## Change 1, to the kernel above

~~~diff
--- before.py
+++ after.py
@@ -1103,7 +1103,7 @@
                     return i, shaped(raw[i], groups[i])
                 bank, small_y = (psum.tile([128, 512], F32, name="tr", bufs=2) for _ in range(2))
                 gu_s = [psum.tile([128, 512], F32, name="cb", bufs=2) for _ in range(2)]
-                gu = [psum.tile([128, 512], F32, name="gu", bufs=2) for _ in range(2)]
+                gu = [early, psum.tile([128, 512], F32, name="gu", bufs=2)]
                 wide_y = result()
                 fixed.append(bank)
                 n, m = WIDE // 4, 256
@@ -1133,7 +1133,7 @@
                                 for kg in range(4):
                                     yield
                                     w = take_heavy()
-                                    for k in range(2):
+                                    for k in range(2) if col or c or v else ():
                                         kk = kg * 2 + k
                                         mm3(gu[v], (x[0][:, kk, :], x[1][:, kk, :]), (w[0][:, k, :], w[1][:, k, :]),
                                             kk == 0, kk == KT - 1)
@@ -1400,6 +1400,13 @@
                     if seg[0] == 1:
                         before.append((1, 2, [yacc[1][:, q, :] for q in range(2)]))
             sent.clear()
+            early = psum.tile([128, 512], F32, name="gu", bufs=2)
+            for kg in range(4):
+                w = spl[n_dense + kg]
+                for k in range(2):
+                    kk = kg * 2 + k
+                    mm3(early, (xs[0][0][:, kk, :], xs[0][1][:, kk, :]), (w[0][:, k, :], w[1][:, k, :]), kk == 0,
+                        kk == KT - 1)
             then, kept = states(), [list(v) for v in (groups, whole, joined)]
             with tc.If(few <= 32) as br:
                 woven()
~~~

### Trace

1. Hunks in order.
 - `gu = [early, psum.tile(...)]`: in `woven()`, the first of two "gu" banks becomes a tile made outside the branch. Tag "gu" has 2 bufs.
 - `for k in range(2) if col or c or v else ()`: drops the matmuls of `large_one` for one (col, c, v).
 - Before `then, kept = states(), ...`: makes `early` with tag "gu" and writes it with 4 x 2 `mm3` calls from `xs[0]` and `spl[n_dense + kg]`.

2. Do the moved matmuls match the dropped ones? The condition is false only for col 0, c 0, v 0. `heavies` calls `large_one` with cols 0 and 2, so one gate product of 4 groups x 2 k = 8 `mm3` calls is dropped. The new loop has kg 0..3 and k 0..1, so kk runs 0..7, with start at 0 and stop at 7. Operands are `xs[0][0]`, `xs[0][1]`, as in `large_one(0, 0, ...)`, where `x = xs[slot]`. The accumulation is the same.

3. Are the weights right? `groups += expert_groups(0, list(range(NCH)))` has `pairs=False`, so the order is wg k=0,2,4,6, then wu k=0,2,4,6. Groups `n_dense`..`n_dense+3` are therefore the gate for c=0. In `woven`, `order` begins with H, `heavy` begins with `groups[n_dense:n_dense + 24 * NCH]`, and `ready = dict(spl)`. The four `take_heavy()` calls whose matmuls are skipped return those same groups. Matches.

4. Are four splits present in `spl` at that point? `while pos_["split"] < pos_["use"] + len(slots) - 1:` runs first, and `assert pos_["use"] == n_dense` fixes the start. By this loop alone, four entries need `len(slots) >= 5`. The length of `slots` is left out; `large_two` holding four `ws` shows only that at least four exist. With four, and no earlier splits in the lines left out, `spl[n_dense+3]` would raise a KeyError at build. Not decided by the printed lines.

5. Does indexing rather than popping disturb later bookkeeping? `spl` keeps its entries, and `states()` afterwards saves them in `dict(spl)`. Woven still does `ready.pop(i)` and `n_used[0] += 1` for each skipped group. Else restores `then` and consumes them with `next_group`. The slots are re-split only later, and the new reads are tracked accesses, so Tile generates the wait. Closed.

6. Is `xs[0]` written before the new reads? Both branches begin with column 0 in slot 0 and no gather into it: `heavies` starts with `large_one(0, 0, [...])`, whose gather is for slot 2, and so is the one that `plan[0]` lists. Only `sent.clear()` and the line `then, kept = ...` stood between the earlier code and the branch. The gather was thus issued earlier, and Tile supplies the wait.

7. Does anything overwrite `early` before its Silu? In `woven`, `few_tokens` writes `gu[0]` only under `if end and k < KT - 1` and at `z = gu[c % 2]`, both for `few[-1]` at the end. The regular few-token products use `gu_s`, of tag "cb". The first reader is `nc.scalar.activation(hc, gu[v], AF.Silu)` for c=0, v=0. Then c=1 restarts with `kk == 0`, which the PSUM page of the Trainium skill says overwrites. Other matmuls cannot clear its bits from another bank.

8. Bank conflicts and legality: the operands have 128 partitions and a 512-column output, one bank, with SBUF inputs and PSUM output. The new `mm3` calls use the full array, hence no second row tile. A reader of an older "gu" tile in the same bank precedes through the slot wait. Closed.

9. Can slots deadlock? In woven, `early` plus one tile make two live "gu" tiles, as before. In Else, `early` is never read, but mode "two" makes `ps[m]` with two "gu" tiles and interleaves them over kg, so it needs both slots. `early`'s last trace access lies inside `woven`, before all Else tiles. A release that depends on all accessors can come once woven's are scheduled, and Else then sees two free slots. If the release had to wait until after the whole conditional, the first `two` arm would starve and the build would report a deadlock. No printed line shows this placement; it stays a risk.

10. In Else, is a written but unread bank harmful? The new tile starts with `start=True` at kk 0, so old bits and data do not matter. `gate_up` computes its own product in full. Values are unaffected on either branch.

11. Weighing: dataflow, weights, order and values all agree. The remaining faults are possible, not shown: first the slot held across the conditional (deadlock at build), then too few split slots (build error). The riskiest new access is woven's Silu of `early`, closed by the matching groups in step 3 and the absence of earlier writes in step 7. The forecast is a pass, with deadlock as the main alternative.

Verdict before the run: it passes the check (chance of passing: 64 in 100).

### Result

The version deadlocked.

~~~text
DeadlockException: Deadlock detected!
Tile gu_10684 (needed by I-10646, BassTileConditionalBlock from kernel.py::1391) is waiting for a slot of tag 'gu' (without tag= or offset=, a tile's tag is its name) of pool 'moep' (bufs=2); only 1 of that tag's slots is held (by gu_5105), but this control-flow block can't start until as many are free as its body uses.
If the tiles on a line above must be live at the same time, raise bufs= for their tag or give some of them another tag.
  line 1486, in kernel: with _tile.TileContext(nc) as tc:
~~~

★ ★ ★ ★ ★ ★ ★

- **Exercise objective**
Check each line of the listing above for the string "append" and return those that contain it.

- **Exercise result**
                 fixed.append(bank)
                         before.append((1, 2, [yacc[1][:, q, :] for q in range(2)]))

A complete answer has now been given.